### Records provided

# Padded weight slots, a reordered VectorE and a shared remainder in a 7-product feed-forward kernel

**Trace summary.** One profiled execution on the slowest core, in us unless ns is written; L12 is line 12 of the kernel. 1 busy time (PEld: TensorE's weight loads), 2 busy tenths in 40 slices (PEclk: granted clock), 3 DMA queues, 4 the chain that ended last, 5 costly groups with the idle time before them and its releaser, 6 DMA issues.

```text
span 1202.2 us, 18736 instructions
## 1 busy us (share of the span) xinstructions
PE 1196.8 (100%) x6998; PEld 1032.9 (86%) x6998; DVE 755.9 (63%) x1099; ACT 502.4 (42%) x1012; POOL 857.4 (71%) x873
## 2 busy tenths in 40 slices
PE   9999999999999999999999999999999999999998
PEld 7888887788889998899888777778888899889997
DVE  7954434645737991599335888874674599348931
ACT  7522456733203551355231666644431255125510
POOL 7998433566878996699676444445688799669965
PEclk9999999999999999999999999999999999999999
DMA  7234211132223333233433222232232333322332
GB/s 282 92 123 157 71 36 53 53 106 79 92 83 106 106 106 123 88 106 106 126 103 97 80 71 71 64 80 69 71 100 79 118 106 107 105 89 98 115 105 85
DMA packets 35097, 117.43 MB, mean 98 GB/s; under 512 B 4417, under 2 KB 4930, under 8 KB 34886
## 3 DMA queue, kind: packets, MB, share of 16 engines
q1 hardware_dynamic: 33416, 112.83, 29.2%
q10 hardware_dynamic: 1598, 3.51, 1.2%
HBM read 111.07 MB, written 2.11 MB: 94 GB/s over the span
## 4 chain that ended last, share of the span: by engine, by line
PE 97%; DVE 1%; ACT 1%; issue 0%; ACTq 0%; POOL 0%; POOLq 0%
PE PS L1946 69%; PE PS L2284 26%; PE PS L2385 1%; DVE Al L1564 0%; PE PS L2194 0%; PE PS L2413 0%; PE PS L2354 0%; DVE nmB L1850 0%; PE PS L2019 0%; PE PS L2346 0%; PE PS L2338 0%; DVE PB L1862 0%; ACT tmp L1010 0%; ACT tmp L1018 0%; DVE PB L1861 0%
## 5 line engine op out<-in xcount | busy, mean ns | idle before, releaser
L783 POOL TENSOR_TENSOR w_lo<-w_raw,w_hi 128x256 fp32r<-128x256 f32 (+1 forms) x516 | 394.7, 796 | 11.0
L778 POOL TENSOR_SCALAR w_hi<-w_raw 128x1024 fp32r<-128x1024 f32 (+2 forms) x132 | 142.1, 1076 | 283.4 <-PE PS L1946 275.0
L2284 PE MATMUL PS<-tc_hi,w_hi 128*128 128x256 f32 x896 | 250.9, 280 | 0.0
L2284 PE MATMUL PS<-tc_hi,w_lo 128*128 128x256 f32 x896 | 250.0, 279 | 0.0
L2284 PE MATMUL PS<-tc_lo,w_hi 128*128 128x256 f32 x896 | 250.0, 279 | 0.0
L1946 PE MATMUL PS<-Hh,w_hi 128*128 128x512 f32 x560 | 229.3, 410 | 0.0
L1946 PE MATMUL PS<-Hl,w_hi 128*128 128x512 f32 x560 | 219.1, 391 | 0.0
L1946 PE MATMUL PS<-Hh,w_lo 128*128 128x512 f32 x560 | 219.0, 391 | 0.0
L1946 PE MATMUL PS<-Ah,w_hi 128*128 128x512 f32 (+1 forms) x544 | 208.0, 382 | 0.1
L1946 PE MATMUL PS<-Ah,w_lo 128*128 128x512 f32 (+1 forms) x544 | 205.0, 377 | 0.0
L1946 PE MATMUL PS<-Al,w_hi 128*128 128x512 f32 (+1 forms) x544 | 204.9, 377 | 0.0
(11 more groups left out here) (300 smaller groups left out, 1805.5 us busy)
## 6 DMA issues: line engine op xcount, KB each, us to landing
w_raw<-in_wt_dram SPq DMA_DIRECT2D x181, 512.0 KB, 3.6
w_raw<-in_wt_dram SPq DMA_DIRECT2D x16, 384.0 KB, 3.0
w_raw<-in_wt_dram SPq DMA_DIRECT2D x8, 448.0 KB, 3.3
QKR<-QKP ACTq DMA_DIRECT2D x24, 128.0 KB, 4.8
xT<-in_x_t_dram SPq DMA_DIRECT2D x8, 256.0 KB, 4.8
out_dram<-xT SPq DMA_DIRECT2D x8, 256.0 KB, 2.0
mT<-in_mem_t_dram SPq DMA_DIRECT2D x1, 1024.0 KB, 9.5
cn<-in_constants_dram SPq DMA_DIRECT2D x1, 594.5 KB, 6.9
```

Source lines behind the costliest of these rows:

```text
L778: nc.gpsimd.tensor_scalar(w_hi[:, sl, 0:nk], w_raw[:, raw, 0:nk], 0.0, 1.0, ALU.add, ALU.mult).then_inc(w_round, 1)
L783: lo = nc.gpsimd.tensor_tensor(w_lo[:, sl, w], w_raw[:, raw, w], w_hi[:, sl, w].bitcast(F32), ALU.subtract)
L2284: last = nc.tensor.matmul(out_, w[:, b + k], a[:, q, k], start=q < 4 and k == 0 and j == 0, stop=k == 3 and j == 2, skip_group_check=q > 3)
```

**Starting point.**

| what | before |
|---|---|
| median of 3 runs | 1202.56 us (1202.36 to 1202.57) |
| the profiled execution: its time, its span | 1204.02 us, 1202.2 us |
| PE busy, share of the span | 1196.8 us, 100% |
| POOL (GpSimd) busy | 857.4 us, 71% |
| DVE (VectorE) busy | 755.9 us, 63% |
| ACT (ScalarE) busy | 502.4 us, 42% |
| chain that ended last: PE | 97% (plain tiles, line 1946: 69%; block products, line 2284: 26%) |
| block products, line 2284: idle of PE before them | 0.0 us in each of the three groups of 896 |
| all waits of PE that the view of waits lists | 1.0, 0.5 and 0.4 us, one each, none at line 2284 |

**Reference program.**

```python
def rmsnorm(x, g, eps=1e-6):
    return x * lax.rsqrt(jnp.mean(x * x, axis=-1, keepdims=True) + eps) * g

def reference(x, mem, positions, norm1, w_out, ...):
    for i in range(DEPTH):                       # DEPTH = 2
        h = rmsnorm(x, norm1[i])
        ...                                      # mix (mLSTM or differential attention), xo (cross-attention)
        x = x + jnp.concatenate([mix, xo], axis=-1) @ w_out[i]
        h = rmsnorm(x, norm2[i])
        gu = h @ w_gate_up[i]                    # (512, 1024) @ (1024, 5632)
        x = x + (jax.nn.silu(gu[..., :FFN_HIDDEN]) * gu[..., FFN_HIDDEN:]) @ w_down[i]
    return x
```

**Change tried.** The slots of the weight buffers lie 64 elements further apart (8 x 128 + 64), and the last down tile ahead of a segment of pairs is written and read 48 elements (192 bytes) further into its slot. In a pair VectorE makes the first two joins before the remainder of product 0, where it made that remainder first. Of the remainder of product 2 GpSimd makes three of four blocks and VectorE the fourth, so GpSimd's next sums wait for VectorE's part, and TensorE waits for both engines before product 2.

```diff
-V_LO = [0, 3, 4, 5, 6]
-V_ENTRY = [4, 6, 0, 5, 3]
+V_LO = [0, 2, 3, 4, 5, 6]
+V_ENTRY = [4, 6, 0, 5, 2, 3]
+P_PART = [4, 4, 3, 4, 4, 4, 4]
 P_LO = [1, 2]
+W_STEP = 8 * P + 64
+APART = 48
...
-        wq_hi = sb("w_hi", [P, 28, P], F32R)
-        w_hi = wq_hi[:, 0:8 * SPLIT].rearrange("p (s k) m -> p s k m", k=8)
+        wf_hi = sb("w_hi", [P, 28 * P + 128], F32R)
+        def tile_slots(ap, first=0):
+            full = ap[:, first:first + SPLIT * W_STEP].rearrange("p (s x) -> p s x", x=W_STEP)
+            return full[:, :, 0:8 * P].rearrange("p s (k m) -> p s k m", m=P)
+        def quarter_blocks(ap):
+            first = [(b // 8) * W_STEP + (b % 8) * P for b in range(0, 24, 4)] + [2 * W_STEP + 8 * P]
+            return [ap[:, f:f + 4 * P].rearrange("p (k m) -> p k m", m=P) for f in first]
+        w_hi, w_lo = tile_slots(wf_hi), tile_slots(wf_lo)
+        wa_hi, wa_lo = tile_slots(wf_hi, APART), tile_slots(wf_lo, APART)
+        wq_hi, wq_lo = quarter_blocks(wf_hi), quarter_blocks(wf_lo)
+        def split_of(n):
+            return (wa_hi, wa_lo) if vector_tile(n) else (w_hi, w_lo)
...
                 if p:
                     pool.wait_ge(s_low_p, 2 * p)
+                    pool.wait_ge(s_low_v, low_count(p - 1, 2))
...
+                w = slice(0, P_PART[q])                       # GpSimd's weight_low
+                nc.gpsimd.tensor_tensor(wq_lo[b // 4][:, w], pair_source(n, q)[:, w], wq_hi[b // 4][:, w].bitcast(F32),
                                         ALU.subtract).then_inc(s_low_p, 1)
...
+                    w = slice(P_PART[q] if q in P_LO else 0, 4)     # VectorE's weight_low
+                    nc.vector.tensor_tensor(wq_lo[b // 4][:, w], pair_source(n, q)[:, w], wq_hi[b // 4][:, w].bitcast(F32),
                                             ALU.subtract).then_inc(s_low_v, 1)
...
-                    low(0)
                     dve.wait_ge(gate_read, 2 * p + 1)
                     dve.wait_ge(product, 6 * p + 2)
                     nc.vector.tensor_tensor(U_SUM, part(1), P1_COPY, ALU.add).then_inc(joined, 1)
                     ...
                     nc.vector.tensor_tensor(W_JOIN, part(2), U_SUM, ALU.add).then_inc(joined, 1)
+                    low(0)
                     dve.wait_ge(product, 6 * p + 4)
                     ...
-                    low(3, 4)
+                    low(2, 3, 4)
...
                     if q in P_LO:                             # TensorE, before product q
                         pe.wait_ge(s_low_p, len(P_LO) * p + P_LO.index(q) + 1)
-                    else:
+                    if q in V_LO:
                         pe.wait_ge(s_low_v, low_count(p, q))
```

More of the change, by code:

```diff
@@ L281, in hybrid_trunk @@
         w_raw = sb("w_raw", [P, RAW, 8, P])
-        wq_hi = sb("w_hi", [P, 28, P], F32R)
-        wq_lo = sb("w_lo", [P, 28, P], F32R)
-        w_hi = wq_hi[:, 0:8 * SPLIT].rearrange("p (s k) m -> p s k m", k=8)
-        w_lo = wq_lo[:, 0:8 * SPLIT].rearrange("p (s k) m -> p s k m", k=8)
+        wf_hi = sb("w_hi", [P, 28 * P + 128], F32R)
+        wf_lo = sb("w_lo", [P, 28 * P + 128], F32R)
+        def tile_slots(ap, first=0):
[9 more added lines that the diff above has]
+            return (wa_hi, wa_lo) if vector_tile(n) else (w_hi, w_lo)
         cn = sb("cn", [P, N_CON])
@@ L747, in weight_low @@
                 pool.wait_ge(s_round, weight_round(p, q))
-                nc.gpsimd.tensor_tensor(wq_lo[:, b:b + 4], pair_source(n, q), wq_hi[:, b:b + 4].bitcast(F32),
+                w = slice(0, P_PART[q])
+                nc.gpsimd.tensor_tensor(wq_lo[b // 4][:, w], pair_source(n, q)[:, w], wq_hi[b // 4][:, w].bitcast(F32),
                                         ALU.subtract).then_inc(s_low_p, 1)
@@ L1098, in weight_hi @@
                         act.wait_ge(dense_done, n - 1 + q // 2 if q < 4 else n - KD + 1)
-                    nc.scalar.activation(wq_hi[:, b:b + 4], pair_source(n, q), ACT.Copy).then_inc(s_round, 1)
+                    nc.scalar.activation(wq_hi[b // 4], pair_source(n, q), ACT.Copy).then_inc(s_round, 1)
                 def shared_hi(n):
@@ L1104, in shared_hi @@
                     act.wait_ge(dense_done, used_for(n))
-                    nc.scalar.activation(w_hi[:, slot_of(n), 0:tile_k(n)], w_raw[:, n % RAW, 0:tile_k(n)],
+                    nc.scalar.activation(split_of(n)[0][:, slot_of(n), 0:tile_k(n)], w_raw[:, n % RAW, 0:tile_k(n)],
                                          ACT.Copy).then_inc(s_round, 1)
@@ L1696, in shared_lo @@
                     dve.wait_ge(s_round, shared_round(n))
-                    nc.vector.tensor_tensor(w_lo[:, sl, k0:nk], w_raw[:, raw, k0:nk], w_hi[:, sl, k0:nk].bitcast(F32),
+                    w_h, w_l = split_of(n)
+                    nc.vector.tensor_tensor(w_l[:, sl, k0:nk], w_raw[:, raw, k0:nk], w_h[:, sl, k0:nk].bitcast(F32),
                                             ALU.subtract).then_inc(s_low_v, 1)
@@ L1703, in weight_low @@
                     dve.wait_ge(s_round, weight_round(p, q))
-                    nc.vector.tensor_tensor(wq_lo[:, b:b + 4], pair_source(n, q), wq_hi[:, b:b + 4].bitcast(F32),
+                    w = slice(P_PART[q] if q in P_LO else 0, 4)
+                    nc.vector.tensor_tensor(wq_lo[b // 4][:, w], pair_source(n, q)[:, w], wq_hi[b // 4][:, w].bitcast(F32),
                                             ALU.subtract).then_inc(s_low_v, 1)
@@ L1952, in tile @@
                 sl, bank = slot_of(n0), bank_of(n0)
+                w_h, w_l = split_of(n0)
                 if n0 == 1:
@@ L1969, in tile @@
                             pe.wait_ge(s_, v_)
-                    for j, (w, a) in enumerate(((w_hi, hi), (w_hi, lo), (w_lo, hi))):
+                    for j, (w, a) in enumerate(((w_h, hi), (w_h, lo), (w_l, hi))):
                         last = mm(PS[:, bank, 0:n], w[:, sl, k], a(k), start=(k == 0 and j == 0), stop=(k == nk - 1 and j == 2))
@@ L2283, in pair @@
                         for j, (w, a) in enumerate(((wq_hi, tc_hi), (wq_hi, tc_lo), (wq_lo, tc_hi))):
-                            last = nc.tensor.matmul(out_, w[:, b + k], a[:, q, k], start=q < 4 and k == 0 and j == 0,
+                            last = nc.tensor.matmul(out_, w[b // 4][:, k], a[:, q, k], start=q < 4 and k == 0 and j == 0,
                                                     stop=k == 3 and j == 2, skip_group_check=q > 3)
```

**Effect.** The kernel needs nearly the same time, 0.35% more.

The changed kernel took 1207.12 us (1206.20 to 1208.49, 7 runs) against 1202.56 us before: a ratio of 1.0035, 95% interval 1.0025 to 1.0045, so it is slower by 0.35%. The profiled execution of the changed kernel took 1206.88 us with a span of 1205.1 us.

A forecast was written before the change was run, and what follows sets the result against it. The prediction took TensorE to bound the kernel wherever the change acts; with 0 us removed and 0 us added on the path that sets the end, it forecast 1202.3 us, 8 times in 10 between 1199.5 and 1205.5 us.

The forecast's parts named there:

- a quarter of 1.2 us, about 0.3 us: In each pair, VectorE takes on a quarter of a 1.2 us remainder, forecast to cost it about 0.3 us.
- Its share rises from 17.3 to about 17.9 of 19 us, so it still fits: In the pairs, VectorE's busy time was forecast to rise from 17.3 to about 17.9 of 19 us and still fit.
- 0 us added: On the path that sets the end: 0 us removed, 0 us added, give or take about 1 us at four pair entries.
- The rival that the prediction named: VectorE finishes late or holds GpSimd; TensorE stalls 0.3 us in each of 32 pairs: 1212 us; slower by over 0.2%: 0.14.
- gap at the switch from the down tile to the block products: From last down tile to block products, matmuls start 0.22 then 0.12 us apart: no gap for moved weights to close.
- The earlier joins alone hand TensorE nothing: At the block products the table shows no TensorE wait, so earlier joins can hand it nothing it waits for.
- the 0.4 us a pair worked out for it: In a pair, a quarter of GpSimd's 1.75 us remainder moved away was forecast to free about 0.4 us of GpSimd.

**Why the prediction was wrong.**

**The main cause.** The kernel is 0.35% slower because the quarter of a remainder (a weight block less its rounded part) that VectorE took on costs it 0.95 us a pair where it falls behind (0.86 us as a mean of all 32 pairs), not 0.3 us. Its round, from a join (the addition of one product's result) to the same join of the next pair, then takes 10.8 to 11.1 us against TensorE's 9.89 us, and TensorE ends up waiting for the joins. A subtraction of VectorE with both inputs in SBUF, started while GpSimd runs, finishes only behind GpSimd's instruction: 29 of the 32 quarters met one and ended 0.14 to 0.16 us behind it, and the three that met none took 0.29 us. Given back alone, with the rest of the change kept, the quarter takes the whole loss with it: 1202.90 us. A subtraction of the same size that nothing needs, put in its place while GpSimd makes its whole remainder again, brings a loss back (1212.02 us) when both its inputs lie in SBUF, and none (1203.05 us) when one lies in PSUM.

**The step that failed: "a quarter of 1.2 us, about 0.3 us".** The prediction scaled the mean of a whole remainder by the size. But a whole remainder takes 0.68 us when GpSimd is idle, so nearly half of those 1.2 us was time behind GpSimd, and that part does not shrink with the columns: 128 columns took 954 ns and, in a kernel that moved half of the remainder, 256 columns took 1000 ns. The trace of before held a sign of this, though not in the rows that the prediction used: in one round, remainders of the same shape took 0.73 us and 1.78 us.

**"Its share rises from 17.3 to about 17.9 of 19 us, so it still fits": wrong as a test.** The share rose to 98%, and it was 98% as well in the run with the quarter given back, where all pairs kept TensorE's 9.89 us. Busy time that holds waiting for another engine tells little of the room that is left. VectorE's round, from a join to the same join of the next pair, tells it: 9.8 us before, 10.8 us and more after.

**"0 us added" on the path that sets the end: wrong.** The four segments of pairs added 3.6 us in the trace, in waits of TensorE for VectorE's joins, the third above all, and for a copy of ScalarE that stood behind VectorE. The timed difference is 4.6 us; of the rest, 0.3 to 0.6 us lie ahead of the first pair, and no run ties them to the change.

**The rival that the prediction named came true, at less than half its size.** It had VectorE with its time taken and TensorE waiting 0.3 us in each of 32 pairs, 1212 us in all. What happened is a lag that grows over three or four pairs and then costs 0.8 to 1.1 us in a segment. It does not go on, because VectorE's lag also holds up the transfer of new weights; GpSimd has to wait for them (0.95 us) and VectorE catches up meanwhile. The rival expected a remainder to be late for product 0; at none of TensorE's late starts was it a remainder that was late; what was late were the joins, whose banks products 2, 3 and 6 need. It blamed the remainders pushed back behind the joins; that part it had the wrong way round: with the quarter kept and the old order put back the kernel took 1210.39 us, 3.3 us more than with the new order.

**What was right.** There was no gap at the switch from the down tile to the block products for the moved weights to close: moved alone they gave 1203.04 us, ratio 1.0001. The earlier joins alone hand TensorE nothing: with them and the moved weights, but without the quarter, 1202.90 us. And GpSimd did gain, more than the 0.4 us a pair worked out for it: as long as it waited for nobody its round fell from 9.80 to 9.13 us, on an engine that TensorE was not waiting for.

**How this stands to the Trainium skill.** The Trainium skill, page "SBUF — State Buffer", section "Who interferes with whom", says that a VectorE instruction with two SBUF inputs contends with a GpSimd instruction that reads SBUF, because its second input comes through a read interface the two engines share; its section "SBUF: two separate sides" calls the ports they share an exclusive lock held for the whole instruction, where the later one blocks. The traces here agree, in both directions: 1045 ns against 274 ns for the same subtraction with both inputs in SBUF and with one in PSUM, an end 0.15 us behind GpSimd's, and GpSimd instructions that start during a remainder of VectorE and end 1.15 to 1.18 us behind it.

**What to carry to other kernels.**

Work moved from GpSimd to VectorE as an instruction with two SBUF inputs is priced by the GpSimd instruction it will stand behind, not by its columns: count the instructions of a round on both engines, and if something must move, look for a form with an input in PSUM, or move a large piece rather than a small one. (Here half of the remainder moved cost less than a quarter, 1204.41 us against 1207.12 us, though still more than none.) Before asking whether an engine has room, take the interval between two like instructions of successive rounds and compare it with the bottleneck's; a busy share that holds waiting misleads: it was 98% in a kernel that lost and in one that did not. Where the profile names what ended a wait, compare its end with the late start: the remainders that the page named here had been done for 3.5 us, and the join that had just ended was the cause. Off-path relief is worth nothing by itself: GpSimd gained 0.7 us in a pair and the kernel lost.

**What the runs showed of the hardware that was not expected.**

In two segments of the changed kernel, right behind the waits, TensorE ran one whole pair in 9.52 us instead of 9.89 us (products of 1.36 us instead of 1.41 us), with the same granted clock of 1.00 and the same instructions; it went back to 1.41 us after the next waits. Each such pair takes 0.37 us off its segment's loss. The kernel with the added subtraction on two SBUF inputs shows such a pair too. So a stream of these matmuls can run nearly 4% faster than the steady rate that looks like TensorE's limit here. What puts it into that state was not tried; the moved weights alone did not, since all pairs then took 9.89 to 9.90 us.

######

Only a number should be returned: the count of lines above that include "slices".

◆ Answer to this problem: 2